Exercise instructions: Quote the material below exactly as written, from the first line to the line that holds "r], o_past[:, f, :], start=True, stop=False)", endpoints included.

Available records:

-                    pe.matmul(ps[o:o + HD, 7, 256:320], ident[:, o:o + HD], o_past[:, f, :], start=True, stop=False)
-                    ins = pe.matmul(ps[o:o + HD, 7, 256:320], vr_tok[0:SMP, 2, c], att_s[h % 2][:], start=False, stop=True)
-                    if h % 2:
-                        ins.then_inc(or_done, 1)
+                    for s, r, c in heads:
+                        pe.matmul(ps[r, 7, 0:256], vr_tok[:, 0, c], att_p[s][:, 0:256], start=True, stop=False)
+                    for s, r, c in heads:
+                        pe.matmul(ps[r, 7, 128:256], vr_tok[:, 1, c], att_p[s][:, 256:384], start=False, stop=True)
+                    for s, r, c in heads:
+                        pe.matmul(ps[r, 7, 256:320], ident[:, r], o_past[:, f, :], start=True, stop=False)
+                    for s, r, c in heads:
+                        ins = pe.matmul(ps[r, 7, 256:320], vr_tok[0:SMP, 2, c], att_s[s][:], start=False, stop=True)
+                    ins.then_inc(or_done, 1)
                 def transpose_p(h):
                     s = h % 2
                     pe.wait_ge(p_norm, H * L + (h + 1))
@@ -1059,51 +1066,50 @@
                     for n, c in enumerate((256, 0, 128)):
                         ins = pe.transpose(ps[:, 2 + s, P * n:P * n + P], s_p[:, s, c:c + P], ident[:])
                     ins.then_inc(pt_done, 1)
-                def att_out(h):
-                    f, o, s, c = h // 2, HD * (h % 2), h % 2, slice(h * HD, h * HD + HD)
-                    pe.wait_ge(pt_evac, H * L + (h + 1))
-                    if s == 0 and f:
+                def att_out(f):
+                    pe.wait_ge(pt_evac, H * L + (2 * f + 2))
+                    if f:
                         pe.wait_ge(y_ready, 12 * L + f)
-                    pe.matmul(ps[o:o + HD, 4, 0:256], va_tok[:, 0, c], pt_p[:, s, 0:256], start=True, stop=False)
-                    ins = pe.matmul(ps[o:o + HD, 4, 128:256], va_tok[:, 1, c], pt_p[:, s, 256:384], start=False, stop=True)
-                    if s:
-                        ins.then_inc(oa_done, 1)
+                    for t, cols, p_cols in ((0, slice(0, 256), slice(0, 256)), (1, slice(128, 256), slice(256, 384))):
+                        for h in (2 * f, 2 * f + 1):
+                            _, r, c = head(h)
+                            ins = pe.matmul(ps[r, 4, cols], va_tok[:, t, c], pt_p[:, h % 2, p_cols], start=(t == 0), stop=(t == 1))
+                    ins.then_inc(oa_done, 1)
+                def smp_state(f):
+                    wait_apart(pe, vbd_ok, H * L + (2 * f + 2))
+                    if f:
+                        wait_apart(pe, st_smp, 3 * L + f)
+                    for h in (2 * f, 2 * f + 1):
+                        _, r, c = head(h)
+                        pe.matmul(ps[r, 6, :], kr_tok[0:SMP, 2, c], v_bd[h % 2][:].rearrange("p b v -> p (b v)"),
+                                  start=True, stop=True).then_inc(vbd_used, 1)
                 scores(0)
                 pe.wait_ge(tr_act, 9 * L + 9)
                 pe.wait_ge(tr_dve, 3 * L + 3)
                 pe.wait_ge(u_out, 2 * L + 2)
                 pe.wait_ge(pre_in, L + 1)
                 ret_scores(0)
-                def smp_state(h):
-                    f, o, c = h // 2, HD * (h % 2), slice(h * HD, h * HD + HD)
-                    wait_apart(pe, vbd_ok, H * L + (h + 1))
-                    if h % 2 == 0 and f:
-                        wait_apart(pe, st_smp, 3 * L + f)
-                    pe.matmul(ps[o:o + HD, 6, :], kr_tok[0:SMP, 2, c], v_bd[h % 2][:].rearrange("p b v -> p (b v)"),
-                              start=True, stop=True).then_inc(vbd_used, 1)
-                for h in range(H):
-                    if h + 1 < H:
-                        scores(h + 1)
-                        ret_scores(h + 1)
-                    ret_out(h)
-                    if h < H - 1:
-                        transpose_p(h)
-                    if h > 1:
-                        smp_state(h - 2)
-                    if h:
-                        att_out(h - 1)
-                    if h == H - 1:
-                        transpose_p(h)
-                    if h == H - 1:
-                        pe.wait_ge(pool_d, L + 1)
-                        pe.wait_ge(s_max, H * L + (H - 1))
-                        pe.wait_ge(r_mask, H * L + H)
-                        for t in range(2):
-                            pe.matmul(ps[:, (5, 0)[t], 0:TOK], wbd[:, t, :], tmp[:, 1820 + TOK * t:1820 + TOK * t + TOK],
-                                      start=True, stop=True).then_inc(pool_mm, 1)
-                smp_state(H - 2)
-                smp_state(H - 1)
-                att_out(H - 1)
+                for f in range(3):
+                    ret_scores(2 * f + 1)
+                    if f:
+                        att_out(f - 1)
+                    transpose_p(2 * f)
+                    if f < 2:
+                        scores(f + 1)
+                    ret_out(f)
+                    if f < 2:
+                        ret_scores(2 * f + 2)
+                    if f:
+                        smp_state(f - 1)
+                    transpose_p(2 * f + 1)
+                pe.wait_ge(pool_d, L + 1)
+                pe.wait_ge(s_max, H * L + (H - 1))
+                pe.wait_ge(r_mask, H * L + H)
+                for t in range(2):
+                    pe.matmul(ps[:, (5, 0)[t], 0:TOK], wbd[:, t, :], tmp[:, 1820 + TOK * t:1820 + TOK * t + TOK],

Problem solution:
-                    pe.matmul(ps[o:o + HD, 7, 256:320], ident[:, o:o + HD], o_past[:, f, :], start=True, stop=False)
-                    ins = pe.matmul(ps[o:o + HD, 7, 256:320], vr_tok[0:SMP, 2, c], att_s[h % 2][:], start=False, stop=True)
-                    if h % 2:
-                        ins.then_inc(or_done, 1)
+                    for s, r, c in heads:
+                        pe.matmul(ps[r, 7, 0:256], vr_tok[:, 0, c], att_p[s][:, 0:256], start=True, stop=False)
+                    for s, r, c in heads:
+                        pe.matmul(ps[r, 7, 128:256], vr_tok[:, 1, c], att_p[s][:, 256:384], start=False, stop=True)
+                    for s, r, c in heads:
+                        pe.matmul(ps[r, 7, 256:320], ident[:, r], o_past[:, f, :], start=True, stop=False)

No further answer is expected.